» **GOAL OF THE EXERCISE**:
Look through the data below for the line with "osq 1, ms[:,0]" and the line with "12. Do these", then output those two and all lines in between, exactly as written.

(Source records)

◆ ◆ ◆ ◆ ◆ ◆ ◆

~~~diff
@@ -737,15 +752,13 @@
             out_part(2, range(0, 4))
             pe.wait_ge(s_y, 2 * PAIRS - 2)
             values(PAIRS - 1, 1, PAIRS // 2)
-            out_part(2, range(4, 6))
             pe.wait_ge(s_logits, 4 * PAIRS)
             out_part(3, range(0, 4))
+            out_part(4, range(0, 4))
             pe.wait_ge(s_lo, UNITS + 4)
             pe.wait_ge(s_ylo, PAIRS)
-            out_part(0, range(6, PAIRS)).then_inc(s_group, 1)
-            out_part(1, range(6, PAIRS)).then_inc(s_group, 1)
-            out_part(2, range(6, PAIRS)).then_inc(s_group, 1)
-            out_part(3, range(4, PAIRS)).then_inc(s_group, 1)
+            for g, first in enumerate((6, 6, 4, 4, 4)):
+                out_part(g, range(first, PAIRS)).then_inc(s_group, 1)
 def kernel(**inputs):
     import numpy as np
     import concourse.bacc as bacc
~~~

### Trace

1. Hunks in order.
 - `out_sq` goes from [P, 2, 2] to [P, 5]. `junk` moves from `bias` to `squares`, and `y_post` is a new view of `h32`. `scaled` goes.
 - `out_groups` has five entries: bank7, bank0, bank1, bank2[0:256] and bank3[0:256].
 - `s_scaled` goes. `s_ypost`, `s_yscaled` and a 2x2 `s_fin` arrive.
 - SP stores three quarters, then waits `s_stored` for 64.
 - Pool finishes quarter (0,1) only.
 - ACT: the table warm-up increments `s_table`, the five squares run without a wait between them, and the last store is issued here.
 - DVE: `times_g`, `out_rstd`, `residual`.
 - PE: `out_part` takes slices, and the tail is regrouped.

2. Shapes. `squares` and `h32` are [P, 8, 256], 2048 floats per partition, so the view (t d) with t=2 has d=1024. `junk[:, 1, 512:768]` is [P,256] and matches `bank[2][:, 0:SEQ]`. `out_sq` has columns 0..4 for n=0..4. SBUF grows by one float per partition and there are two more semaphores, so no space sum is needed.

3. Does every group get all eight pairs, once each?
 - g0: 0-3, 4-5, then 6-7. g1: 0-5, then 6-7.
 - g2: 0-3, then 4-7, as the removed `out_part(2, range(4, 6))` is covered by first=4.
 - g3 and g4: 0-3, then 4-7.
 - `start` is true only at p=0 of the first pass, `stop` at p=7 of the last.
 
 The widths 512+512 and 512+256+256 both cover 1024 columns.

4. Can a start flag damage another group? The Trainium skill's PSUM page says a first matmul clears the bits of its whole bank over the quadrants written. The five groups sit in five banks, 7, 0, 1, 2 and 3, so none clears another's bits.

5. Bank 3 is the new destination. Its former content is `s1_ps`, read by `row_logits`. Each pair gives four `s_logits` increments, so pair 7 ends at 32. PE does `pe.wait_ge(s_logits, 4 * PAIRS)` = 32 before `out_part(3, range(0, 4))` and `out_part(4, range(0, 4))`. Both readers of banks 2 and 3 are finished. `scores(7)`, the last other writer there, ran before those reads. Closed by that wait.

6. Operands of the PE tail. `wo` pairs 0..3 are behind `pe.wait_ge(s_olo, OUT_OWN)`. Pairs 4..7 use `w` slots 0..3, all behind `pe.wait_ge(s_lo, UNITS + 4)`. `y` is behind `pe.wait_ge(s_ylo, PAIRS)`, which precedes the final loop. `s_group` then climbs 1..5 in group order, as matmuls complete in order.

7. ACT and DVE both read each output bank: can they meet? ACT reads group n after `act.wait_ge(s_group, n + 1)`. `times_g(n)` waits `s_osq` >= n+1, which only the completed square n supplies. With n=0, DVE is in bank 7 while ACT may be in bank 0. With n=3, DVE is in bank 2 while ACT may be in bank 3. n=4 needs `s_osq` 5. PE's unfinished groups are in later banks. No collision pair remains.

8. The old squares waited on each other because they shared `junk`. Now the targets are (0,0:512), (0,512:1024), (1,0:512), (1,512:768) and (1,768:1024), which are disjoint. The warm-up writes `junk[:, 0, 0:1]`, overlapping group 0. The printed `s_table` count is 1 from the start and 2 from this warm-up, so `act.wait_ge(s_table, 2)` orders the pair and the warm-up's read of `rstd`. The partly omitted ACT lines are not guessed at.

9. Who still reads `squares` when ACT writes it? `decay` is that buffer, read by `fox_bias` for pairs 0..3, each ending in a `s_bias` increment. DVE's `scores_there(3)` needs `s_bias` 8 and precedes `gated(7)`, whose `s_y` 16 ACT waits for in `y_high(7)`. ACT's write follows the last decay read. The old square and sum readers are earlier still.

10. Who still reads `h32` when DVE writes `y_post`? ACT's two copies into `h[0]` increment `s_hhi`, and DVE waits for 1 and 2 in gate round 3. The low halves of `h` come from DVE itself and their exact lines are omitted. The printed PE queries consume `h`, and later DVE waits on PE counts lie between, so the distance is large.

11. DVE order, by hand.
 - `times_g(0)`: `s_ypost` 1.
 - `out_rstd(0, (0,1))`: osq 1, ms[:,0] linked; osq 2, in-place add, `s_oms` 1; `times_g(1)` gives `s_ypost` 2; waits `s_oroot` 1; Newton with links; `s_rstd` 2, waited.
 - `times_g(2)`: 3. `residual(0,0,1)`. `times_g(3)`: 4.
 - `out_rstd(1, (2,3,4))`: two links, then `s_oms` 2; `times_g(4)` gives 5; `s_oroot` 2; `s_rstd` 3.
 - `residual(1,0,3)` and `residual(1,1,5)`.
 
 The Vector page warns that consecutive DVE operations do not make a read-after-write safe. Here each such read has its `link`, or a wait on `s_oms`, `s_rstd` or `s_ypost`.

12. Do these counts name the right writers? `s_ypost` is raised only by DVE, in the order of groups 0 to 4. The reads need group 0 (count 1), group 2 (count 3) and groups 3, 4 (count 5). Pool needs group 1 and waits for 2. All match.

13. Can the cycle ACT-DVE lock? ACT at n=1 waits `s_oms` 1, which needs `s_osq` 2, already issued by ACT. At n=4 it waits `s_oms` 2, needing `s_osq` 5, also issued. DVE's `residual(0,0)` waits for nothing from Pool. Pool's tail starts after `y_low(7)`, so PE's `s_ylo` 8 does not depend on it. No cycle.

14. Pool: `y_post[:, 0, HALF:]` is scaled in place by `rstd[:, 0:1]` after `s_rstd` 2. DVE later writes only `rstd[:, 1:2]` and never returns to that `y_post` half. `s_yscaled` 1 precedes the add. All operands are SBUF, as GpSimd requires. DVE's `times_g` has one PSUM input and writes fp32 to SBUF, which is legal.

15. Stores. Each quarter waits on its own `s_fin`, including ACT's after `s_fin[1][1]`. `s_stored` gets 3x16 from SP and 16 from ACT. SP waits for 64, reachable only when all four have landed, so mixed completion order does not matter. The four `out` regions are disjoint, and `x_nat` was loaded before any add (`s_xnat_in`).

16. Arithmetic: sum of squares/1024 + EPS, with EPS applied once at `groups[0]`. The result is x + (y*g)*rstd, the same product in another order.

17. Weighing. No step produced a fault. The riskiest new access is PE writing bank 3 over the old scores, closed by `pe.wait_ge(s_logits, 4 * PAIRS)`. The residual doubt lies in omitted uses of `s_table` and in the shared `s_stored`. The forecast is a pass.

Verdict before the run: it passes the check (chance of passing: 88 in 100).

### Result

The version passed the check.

◆ ◆ ◆ ◆ ◆ ◆ ◆

» **TASK ANSWER**:
 - `out_rstd(0, (0,1))`: osq 1, ms[:,0] linked; osq 2, in-place add, `s_oms` 1; `times_g(1)` gives `s_ypost` 2; waits `s_oroot` 1; Newton with links; `s_rstd` 2, waited.
 - `times_g(2)`: 3. `residual(0,0,1)`. `times_g(3)`: 4.
 - `out_rstd(1, (2,3,4))`: two links, then `s_oms` 2; `times_g(4)` gives 5; `s_oroot` 2; `s_rstd` 3.
 - `residual(1,0,3)` and `residual(1,1,5)`.
 
 The Vector page warns that consecutive DVE operations do not make a read-after-write safe. Here each such read has its `link`, or a wait on `s_oms`, `s_rstd` or `s_ypost`.

12. Do these counts name the right writers? `s_ypost` is raised only by DVE, in the order of groups 0 to 4. The reads need group 0 (count 1), group 2 (count 3) and groups 3, 4 (count 5). Pool needs group 1 and waits for 2. All match.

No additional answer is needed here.